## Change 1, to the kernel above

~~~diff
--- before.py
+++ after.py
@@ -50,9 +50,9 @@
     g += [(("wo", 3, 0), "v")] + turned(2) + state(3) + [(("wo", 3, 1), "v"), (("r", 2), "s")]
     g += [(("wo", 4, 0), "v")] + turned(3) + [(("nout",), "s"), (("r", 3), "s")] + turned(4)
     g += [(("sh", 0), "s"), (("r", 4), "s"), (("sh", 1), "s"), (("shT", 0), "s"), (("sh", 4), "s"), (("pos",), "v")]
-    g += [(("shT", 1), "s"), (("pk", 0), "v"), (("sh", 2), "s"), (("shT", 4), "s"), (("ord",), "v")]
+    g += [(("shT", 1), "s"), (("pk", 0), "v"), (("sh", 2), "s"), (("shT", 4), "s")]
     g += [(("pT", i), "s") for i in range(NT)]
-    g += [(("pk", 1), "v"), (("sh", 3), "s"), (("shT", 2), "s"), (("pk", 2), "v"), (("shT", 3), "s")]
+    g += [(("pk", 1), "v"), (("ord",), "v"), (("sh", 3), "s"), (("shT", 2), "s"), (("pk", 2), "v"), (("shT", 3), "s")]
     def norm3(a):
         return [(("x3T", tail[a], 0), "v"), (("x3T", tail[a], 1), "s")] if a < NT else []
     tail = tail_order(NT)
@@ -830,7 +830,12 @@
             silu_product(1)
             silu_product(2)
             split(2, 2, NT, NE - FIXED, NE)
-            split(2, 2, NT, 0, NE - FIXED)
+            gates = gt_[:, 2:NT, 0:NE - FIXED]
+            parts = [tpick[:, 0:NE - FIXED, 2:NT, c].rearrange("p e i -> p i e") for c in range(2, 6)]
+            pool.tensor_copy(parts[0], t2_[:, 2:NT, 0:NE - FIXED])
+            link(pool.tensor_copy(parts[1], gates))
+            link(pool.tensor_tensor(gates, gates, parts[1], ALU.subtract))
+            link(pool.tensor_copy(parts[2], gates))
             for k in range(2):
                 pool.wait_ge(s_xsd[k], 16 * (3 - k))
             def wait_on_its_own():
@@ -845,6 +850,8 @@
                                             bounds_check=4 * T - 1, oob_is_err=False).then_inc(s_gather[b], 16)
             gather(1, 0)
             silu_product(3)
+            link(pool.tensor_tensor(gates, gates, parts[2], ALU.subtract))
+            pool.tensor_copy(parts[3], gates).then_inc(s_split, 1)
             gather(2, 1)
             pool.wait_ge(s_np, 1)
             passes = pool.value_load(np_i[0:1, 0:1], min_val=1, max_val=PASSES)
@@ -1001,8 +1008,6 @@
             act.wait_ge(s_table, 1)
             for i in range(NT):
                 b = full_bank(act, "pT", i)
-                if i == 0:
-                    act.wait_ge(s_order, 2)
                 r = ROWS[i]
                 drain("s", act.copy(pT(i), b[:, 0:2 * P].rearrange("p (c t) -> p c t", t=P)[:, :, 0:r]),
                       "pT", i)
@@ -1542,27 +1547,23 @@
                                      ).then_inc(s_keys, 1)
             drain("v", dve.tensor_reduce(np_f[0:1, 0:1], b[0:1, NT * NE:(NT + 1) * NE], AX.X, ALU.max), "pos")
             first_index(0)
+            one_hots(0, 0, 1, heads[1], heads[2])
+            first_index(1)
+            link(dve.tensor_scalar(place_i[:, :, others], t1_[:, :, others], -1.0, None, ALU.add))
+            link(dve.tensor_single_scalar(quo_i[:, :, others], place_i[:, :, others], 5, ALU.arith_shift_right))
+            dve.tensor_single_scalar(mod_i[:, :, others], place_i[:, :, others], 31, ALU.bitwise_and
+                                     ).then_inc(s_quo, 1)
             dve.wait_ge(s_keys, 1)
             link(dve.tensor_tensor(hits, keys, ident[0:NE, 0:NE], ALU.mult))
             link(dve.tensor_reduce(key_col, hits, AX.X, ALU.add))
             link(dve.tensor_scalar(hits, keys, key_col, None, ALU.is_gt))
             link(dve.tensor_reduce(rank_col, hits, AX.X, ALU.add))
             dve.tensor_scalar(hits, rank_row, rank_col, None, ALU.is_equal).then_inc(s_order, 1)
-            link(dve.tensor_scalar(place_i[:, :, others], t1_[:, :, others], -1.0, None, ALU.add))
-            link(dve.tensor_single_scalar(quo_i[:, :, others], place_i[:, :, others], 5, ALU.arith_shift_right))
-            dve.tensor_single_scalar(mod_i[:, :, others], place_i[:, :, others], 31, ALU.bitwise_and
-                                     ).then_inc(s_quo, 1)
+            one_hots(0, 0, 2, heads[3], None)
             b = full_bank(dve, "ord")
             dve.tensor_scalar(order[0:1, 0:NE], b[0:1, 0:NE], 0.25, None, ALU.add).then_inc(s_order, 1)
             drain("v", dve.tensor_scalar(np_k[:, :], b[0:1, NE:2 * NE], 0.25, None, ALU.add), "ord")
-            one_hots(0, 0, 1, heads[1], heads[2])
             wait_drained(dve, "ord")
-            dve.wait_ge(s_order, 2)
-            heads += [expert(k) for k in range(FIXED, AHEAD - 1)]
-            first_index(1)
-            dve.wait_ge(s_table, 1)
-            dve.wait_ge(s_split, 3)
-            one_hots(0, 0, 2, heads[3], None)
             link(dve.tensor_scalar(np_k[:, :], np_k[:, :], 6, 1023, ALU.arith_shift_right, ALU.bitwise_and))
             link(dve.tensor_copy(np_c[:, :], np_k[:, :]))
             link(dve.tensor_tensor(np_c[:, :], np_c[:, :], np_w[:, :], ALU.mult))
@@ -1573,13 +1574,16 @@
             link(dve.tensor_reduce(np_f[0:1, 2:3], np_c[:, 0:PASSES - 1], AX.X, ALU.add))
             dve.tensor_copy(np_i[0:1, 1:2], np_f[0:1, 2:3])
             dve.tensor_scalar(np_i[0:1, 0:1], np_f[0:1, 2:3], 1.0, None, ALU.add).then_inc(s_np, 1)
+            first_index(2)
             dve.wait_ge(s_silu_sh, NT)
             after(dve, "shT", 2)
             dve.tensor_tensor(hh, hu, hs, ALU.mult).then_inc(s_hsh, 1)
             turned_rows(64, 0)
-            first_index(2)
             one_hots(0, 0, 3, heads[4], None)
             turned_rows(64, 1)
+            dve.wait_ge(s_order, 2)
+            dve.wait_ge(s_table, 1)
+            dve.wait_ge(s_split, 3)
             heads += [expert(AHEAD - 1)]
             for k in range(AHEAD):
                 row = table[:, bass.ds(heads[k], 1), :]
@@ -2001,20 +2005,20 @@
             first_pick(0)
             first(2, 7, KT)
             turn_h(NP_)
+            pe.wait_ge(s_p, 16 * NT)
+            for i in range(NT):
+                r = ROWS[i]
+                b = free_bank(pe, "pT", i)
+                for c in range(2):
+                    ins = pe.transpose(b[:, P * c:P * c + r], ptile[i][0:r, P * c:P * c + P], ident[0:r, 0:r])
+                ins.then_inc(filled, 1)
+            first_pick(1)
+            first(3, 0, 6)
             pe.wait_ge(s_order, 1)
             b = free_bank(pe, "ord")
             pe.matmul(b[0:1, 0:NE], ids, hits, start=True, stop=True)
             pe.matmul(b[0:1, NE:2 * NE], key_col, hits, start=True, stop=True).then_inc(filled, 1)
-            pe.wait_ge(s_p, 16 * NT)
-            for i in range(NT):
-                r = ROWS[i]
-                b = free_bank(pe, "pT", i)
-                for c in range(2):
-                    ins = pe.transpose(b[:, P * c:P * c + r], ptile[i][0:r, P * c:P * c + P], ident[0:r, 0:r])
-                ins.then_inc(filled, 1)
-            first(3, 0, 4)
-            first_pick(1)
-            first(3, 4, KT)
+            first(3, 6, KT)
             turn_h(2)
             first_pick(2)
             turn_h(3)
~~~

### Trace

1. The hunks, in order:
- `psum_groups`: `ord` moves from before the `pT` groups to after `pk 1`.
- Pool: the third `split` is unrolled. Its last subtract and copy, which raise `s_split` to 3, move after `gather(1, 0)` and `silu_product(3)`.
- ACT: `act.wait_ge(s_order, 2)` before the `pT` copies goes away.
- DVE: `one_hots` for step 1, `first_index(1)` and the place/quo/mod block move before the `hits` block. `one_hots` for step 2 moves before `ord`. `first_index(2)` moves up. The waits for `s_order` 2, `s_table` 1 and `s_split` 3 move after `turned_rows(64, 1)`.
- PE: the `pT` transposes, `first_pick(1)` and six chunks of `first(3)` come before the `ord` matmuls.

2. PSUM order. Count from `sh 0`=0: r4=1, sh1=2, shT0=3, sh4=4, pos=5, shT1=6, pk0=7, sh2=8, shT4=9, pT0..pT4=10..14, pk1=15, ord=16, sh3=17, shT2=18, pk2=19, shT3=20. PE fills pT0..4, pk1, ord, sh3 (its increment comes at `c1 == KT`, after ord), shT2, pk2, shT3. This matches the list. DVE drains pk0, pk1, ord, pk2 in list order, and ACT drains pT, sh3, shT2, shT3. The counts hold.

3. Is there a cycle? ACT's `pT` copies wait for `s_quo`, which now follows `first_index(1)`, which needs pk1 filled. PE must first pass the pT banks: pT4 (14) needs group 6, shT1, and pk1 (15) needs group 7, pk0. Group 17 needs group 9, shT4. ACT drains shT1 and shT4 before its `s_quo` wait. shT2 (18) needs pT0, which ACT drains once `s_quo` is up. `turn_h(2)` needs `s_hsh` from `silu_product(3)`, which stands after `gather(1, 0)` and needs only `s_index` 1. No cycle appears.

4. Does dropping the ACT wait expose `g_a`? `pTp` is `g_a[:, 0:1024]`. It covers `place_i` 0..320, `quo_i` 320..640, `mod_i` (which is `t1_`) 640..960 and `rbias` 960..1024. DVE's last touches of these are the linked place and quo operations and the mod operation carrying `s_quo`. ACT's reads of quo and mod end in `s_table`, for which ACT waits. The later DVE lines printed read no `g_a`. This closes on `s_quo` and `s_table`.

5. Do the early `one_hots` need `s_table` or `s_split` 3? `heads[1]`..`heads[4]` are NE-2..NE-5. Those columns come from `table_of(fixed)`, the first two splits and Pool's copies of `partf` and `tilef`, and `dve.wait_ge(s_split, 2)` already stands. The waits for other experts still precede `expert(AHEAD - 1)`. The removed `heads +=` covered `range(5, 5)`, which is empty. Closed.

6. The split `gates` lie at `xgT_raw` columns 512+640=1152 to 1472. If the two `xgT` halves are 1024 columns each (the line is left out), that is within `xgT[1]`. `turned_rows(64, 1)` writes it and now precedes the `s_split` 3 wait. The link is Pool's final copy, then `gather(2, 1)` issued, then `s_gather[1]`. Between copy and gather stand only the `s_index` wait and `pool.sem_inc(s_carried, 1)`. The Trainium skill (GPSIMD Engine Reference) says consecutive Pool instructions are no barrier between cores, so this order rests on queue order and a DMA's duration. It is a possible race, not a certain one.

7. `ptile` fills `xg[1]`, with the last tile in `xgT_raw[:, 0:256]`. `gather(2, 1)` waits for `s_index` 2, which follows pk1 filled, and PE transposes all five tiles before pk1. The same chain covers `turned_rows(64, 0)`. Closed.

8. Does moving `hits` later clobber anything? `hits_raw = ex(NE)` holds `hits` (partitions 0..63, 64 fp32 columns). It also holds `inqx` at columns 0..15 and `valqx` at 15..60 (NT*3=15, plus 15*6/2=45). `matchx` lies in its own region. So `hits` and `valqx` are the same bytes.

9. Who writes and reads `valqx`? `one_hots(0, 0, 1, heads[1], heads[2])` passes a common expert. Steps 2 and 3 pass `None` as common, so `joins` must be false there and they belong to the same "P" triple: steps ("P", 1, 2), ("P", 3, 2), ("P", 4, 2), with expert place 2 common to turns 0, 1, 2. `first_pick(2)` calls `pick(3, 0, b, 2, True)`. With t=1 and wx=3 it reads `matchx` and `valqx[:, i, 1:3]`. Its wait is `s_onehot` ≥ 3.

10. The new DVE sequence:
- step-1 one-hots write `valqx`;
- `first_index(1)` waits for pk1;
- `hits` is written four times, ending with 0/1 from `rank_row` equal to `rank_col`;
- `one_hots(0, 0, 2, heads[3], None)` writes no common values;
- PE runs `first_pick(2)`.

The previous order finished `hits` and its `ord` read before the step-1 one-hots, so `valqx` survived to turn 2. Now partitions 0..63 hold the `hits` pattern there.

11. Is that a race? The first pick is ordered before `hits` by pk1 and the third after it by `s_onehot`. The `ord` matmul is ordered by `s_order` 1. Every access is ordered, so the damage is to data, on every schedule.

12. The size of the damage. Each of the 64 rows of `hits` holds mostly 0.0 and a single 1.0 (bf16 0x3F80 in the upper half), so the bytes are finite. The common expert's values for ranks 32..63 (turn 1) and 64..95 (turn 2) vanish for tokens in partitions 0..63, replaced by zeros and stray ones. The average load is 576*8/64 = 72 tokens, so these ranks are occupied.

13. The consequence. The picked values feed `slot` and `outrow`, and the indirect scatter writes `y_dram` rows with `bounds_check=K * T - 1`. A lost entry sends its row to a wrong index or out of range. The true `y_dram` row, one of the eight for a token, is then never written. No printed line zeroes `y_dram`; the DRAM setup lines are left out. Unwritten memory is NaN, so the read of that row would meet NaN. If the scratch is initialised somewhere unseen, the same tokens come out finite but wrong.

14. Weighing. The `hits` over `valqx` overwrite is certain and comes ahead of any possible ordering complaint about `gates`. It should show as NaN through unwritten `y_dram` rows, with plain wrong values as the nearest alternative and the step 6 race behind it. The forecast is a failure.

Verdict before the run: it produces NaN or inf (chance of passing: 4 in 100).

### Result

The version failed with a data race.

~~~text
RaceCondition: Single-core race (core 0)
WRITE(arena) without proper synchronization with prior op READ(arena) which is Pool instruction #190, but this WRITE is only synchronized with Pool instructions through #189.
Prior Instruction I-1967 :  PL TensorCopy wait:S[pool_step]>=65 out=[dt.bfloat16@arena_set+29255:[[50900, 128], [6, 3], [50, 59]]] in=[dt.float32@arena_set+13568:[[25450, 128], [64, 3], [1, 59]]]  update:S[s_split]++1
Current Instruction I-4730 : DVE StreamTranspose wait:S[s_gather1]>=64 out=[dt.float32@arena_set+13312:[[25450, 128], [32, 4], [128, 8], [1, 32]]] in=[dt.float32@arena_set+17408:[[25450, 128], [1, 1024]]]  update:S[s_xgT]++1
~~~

**WHAT YOU NEED TO DO**: Search the entries above for the string "subtract", and report each line where it occurs.

**RESPONSE AREA**:
+            link(pool.tensor_tensor(gates, gates, parts[1], ALU.subtract))
+            link(pool.tensor_tensor(gates, gates, parts[2], ALU.subtract))
- Pool: the third `split` is unrolled. Its last subtract and copy, which raise `s_split` to 3, move after `gather(1, 0)` and `silu_product(3)`.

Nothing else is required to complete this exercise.